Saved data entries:
════════════════
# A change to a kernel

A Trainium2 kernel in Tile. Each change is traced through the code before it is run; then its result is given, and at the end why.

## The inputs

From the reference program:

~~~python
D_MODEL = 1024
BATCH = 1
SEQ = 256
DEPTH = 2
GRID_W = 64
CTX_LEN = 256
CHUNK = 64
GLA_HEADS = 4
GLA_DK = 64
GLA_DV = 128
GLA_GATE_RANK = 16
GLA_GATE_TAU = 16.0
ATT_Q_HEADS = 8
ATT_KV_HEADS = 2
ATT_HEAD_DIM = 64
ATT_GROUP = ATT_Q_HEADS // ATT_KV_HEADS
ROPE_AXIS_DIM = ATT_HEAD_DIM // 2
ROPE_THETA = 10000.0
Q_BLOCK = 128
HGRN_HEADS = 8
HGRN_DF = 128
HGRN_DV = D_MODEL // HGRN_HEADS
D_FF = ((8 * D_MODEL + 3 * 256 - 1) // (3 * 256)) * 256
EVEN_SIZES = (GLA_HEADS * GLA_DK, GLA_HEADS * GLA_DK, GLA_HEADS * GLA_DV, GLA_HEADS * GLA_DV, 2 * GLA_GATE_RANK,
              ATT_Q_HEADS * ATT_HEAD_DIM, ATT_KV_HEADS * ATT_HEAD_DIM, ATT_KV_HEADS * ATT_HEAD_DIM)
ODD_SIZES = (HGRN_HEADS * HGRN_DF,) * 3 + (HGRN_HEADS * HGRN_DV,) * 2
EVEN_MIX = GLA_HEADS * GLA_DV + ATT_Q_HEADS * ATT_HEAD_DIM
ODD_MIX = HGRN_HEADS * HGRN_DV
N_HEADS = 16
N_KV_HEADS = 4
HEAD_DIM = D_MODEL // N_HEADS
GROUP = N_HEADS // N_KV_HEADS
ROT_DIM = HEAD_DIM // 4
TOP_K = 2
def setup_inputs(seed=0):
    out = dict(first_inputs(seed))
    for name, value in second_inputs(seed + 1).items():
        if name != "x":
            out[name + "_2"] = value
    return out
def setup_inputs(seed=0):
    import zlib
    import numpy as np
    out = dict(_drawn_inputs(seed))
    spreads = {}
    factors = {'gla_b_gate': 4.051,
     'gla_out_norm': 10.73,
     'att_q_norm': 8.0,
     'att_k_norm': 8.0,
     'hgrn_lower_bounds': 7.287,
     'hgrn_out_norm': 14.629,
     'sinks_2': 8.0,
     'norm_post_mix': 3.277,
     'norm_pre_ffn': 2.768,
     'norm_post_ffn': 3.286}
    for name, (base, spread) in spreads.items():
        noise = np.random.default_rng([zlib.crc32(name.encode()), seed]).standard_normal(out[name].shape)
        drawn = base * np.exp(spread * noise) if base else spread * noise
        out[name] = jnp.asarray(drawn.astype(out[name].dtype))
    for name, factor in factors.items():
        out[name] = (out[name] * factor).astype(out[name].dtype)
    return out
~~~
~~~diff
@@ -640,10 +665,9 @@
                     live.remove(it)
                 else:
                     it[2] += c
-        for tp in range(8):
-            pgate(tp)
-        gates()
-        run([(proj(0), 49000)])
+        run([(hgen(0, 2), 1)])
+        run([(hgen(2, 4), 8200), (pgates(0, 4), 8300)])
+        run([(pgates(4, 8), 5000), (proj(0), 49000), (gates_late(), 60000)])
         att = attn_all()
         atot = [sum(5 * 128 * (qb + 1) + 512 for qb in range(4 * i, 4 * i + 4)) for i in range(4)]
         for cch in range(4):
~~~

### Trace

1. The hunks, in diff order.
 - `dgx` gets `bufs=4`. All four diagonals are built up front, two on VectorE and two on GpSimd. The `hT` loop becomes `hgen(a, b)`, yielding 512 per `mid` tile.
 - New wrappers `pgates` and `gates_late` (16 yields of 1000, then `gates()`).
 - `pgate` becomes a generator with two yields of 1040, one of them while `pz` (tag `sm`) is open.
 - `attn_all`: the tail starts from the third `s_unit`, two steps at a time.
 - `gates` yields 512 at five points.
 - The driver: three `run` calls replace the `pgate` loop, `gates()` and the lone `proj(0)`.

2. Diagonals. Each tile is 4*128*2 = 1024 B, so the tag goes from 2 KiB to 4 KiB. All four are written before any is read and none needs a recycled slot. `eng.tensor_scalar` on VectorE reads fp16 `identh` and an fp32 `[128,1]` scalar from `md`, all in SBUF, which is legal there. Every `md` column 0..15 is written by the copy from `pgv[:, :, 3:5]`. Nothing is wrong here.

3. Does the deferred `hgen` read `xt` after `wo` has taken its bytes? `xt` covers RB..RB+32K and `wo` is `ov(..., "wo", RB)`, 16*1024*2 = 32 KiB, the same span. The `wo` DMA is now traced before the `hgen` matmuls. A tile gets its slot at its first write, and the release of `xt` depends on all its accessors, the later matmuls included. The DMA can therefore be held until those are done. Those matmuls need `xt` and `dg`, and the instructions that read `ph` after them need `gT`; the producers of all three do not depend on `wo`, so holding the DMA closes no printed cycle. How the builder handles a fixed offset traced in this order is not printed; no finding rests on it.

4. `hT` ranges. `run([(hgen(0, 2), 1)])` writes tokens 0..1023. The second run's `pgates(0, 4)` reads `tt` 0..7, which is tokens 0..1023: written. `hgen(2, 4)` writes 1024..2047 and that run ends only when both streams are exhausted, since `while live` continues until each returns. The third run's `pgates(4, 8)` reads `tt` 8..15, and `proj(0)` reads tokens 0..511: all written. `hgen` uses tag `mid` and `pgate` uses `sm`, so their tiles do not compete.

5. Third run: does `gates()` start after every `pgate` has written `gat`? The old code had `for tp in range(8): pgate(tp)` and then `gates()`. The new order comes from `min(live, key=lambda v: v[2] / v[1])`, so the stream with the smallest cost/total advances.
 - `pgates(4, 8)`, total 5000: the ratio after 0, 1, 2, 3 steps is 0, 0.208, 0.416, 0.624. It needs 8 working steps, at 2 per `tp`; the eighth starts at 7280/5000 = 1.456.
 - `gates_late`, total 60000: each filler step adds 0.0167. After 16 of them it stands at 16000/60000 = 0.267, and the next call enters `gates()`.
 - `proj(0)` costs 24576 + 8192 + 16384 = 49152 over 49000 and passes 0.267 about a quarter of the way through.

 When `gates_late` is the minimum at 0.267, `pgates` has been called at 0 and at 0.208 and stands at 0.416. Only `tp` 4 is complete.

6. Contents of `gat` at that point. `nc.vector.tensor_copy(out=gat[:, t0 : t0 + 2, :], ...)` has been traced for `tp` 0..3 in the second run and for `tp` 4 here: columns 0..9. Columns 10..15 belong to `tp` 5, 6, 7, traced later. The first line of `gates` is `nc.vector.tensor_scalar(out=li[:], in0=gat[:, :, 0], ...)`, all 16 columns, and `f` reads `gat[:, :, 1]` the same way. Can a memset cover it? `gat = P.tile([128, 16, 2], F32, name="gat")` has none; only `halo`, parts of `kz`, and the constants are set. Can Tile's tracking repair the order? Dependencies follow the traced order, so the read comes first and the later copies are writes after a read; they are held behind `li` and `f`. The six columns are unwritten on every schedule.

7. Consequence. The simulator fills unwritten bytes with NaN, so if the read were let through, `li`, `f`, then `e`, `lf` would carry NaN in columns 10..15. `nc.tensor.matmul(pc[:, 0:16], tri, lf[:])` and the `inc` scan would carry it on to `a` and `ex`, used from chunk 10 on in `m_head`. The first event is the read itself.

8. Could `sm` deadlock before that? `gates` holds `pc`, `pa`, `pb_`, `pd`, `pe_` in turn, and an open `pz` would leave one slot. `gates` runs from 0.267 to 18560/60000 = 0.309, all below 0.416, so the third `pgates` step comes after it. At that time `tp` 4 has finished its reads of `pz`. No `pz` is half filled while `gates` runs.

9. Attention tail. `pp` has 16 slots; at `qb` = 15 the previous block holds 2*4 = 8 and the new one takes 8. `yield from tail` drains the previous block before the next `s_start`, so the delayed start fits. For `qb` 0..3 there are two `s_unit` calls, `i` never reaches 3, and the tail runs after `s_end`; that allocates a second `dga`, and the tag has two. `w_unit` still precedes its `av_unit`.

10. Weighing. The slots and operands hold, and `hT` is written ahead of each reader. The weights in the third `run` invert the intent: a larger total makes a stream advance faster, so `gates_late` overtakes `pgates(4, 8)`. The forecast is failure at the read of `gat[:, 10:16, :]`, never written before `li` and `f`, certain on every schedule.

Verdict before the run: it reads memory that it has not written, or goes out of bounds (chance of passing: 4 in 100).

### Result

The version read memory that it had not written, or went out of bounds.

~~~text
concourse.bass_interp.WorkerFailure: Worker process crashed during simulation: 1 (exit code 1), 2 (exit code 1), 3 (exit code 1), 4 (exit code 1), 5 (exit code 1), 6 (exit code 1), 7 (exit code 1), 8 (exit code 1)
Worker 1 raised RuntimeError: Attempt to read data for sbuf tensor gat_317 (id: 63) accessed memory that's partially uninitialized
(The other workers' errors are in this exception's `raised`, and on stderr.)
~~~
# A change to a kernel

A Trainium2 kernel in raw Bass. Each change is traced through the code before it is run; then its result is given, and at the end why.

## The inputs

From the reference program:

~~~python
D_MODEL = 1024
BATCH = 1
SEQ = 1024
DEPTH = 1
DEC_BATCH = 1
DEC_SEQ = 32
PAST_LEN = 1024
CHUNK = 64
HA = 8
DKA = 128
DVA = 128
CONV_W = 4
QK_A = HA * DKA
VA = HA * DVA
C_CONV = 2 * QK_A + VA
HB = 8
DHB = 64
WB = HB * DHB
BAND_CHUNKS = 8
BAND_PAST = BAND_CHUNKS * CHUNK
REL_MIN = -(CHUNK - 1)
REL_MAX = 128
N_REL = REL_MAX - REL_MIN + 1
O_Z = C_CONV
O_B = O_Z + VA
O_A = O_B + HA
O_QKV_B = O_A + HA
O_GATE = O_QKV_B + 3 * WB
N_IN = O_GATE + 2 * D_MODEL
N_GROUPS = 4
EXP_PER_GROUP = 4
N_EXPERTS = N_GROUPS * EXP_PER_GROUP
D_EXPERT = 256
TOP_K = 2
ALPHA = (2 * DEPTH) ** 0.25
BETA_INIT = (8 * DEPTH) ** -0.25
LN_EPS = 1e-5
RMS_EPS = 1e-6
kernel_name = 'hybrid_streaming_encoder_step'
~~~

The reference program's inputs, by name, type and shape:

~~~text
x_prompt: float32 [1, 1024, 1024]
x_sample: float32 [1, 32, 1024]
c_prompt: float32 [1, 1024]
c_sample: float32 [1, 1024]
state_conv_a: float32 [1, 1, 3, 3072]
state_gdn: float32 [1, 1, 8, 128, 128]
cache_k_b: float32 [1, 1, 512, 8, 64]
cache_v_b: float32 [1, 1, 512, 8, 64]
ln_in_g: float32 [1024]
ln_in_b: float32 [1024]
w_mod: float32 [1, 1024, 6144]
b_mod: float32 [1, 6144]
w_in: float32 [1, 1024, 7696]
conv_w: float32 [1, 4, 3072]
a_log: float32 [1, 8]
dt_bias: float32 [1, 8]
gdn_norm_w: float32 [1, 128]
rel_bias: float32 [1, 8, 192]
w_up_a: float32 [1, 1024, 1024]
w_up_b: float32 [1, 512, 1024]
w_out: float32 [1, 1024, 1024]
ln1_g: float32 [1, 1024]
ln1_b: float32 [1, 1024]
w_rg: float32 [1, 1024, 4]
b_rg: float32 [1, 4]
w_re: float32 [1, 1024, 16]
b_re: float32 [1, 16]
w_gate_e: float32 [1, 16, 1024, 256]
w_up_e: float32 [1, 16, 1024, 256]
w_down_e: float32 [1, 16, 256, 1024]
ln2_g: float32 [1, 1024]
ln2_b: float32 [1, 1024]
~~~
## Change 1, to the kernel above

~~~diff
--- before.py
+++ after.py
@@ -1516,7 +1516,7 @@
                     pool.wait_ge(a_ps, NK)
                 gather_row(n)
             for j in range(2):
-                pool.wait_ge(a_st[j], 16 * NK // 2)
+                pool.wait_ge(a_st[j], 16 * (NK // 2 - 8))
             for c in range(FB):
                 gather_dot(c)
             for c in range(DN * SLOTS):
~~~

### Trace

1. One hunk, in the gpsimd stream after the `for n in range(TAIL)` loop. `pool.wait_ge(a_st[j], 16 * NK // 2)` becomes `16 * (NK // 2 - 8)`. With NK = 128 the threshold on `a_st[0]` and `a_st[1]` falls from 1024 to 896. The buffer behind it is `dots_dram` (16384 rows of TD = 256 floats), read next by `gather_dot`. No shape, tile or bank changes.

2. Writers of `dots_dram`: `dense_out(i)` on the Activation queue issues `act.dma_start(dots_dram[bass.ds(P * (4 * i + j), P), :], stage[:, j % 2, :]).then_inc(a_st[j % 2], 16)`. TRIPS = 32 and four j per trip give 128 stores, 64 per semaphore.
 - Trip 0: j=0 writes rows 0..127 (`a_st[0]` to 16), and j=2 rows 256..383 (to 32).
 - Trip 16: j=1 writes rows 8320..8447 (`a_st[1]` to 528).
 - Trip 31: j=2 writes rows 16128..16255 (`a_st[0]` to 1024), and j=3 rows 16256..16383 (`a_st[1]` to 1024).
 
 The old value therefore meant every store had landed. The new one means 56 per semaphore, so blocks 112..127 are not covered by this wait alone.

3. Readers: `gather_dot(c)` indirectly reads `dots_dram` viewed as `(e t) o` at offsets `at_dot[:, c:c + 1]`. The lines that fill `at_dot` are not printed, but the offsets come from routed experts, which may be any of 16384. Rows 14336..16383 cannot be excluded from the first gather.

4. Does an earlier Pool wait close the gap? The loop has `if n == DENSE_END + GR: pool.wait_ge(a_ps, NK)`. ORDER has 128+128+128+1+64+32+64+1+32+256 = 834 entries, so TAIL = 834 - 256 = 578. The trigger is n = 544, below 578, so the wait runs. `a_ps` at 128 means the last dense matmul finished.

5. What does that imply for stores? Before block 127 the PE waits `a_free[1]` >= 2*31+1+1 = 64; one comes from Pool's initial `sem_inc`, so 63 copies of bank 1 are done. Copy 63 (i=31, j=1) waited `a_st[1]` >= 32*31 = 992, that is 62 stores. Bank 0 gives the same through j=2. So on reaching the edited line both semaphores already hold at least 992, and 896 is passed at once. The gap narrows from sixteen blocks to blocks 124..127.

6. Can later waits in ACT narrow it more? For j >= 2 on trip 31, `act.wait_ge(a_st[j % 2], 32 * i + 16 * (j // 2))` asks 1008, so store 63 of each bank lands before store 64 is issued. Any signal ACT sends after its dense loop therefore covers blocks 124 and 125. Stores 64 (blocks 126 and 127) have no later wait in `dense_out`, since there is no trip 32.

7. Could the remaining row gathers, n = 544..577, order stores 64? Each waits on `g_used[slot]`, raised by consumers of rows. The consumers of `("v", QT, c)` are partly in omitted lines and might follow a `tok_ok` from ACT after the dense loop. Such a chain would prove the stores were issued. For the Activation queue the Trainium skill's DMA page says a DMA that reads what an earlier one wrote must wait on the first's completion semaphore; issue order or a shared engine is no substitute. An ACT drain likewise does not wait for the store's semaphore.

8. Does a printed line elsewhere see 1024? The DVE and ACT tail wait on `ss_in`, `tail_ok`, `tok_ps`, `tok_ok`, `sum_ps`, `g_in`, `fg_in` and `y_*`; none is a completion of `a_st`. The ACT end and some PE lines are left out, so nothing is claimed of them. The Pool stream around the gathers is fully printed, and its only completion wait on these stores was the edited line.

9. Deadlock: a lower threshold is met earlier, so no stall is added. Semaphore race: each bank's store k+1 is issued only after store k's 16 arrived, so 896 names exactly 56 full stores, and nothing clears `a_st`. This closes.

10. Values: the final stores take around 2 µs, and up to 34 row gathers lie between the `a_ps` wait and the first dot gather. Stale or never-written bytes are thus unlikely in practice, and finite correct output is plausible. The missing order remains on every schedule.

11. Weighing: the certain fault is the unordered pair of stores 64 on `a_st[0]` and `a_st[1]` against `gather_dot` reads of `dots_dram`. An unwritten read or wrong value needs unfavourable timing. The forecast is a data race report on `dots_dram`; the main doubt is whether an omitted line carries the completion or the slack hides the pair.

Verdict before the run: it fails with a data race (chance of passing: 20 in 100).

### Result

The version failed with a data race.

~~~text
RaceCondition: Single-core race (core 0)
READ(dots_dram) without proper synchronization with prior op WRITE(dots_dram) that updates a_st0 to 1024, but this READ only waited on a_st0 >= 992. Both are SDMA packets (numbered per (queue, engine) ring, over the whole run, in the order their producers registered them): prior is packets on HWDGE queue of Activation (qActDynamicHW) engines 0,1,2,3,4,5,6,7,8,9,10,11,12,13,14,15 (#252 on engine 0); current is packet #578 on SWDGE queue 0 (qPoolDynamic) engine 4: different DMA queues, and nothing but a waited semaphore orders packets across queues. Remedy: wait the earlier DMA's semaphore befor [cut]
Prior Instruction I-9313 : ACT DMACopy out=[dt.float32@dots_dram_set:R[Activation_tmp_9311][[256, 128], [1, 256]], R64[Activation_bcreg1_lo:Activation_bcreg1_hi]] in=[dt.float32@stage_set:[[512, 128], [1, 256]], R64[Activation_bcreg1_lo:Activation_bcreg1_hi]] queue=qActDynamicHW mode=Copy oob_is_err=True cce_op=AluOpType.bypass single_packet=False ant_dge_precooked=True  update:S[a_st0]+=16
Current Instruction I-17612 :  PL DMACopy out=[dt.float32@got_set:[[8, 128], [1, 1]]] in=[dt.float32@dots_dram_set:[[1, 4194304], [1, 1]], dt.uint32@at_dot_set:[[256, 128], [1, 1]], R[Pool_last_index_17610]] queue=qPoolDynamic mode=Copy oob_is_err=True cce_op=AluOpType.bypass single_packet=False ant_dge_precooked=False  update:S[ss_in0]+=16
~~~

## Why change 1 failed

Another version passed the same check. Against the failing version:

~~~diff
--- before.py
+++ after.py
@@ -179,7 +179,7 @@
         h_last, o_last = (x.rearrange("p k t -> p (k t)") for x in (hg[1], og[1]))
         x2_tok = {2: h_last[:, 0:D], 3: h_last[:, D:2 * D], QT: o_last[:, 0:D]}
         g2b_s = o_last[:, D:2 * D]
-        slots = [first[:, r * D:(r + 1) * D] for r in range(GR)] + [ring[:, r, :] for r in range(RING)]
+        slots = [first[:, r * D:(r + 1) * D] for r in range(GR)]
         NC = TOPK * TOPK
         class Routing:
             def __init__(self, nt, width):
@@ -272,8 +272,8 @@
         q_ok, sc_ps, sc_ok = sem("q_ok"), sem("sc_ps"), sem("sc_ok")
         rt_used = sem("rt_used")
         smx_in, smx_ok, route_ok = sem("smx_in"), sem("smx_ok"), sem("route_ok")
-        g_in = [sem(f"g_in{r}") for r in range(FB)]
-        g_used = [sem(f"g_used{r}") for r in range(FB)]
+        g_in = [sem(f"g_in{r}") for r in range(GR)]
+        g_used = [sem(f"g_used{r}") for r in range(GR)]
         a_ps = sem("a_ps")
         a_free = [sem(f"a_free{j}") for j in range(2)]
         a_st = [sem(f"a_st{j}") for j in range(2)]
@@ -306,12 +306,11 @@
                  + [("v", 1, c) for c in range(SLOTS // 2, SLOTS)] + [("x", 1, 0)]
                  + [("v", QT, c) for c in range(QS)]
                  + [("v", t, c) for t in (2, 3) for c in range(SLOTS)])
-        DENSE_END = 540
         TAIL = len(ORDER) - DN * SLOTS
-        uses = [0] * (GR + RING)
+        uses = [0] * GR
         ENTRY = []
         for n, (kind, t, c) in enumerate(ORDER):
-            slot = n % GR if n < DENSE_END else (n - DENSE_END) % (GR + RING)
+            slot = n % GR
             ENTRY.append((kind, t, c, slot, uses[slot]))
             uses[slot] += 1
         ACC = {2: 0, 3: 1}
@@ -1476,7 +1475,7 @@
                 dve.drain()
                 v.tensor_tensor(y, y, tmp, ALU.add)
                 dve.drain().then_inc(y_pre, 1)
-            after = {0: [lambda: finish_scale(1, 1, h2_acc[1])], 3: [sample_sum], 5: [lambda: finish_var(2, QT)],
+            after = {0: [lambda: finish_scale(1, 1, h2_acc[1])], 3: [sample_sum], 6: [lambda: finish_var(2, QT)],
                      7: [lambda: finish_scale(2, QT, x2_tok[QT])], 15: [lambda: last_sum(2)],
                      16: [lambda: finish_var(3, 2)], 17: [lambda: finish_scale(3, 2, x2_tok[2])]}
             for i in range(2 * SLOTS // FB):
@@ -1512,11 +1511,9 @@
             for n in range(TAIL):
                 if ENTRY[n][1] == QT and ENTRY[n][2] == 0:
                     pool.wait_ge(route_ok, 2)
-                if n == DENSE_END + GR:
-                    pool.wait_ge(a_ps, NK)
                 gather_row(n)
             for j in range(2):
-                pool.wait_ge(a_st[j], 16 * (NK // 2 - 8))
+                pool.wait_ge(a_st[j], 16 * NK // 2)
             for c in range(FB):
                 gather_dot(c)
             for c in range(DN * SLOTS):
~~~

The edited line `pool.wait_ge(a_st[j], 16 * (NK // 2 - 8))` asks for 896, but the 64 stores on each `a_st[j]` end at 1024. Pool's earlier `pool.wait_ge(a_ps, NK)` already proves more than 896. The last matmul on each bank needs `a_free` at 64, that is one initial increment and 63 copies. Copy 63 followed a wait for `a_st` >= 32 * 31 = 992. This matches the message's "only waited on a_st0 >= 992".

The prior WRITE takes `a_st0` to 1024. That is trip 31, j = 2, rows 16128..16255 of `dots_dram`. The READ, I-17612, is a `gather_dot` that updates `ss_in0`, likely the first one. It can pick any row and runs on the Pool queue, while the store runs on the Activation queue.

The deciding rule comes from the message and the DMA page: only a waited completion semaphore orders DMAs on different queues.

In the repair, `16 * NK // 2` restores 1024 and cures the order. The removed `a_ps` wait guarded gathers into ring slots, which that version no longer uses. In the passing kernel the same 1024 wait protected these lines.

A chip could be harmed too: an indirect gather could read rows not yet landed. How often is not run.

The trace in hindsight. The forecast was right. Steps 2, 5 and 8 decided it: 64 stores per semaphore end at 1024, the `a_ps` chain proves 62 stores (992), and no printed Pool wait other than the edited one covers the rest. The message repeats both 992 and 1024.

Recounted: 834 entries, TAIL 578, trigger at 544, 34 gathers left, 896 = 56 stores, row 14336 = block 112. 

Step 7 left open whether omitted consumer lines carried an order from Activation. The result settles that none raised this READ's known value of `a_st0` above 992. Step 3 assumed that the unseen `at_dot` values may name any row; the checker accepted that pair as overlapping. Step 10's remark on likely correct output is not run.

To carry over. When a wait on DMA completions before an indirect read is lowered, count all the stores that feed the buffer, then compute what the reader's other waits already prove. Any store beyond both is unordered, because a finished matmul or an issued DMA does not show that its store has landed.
════════════════
Start with the line above that contains "All four diagonals" and stop after the line that contains "- The driver: three". Output those lines exactly, and only those.

◆ **The answer**:
 - `dgx` gets `bufs=4`. All four diagonals are built up front, two on VectorE and two on GpSimd. The `hT` loop becomes `hgen(a, b)`, yielding 512 per `mid` tile.
 - New wrappers `pgates` and `gates_late` (16 yields of 1000, then `gates()`).
 - `pgate` becomes a generator with two yields of 1040, one of them while `pz` (tag `sm`) is open.
 - `attn_all`: the tail starts from the third `s_unit`, two steps at a time.
 - `gates` yields 512 at five points.
 - The driver: three `run` calls replace the `pgate` loop, `gates()` and the lone `proj(0)`.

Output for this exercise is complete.